PROVIDED DATA Block Start

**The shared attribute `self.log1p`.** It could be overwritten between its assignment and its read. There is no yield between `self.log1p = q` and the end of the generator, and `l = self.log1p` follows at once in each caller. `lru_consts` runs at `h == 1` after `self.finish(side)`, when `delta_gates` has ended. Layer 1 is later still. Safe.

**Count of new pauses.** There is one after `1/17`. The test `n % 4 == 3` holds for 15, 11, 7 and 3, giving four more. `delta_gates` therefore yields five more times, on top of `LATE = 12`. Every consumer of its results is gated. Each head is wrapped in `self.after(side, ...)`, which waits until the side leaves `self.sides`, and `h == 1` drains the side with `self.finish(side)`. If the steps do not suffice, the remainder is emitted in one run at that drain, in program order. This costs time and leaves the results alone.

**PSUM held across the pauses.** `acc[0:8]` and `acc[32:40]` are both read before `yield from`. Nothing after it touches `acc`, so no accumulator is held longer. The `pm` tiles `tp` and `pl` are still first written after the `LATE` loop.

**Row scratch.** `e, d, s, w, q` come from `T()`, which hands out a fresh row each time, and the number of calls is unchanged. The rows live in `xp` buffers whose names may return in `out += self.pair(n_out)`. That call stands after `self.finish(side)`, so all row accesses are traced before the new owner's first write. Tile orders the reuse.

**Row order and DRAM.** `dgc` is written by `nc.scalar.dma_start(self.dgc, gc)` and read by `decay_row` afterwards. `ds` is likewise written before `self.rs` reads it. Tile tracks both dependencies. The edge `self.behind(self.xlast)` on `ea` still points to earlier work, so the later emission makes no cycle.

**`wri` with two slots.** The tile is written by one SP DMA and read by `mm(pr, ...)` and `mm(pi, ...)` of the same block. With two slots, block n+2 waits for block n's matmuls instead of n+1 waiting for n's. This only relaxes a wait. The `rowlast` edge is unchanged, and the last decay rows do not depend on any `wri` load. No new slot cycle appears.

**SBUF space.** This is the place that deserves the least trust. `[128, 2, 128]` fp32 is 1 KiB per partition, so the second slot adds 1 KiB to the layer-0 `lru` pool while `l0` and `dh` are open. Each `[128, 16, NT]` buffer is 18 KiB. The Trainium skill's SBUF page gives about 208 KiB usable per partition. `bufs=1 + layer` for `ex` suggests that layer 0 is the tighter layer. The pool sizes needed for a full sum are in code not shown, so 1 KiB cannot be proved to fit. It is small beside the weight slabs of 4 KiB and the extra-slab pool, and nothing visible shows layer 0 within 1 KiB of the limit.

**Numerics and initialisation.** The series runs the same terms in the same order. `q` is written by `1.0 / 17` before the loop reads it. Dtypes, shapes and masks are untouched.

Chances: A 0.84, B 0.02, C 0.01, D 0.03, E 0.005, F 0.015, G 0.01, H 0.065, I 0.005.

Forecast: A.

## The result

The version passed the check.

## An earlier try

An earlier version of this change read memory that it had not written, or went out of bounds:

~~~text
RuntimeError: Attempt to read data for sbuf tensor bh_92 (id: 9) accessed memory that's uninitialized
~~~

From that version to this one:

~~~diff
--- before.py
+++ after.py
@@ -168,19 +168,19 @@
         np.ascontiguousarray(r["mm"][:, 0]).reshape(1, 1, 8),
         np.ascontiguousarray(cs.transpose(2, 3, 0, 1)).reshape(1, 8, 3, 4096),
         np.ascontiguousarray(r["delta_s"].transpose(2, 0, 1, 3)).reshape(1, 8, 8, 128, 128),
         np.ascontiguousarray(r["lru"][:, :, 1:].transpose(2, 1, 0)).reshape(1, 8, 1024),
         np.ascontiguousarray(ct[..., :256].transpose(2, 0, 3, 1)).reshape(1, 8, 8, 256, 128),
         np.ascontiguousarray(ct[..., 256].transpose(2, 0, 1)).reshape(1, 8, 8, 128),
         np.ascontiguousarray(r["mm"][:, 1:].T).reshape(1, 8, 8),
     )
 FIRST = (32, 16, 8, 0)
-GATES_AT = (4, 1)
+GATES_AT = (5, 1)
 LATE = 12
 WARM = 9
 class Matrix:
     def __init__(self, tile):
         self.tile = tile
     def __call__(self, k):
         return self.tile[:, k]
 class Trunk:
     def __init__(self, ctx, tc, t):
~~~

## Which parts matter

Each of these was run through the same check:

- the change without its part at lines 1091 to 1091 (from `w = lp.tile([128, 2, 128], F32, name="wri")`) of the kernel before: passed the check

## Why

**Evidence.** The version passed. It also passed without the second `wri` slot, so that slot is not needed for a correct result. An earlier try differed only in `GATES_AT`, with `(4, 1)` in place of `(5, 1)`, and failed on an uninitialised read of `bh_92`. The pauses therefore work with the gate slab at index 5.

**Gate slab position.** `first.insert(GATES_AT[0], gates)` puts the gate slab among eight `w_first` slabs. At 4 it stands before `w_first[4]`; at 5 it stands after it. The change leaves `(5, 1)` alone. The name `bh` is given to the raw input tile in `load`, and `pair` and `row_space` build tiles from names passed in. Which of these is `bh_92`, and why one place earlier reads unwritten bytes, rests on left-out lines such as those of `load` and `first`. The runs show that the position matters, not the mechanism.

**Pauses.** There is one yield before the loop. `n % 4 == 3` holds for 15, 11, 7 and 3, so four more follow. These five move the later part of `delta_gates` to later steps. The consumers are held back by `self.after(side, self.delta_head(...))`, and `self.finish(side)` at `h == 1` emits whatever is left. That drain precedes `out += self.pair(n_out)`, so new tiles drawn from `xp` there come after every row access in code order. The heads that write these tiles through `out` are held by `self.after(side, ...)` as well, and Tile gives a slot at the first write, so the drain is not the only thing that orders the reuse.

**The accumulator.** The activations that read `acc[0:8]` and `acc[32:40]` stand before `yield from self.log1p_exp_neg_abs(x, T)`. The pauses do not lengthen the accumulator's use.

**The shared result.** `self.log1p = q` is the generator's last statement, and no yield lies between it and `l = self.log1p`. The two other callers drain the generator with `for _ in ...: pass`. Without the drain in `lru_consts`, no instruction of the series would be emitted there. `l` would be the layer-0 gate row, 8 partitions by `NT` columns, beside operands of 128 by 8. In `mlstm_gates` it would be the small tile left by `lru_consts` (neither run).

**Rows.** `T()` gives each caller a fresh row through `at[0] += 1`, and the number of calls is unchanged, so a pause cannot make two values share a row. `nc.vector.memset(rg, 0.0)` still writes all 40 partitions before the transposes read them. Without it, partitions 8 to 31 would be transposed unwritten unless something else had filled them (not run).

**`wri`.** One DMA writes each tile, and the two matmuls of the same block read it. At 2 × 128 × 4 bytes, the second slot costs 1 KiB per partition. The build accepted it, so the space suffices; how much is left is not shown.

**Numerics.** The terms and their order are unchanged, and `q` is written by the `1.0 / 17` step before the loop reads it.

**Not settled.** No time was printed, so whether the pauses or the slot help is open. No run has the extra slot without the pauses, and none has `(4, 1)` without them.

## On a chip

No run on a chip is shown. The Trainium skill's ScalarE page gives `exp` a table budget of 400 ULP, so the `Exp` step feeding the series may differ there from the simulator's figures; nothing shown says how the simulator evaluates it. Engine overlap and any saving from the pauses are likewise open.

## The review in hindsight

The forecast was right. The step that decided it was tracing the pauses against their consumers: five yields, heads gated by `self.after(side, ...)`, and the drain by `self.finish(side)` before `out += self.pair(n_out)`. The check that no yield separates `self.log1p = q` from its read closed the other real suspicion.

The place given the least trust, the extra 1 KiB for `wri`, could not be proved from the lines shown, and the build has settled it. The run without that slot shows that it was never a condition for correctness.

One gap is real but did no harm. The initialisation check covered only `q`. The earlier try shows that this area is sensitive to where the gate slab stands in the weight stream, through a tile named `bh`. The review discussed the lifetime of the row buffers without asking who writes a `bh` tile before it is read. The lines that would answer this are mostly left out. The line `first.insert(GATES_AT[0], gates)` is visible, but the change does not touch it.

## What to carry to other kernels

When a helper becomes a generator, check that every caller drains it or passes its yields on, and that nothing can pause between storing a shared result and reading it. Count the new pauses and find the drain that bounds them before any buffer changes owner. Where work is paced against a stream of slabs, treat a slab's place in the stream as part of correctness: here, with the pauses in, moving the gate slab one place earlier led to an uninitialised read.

PROVIDED DATA Block End

### DESCRIPTION OF THE TASK
Scan the data above and state how many of its lines contain the string "consumers", with no other content.

### RESULT FOR THIS EXERCISE
2